Problem: Count the lines in the records below that contain the word "False", and give only that count.

Supplied information:
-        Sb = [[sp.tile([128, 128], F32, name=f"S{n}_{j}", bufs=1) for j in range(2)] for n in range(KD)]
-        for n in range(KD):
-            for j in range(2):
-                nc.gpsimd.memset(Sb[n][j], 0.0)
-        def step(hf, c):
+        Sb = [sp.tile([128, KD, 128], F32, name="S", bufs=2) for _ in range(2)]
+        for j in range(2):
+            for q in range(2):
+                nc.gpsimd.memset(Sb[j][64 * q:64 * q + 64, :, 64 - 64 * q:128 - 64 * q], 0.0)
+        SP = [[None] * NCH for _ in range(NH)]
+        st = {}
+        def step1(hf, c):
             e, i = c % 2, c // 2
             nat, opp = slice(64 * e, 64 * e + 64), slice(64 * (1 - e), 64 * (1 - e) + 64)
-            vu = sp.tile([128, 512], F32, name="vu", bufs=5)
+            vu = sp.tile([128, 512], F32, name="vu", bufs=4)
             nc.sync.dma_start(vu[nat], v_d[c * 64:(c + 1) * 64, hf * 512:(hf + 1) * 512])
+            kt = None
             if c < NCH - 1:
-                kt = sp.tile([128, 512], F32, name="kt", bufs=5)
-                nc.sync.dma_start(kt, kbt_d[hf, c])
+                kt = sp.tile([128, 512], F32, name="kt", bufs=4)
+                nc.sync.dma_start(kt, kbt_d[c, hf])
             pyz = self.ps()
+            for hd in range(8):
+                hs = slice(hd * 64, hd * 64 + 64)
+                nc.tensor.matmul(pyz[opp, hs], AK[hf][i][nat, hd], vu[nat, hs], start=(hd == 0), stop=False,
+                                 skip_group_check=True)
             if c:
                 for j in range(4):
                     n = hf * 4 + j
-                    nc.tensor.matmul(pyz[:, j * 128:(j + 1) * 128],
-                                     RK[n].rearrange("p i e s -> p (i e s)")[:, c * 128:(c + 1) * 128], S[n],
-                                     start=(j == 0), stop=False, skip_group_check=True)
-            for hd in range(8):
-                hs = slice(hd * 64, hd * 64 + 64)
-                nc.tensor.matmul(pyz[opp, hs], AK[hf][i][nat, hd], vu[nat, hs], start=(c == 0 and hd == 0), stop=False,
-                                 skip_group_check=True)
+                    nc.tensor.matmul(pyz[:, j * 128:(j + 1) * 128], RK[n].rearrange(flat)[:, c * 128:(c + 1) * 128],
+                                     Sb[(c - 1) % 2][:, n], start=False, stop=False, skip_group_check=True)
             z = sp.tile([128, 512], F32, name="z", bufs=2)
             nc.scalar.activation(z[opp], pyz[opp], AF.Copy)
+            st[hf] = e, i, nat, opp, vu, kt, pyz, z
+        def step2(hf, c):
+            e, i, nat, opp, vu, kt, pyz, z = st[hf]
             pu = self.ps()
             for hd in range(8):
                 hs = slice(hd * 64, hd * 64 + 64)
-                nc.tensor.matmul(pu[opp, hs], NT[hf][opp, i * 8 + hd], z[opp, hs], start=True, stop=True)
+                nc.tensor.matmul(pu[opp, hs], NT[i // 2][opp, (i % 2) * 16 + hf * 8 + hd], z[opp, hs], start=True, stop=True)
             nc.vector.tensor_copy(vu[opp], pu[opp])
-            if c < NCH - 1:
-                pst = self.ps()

Solution: 4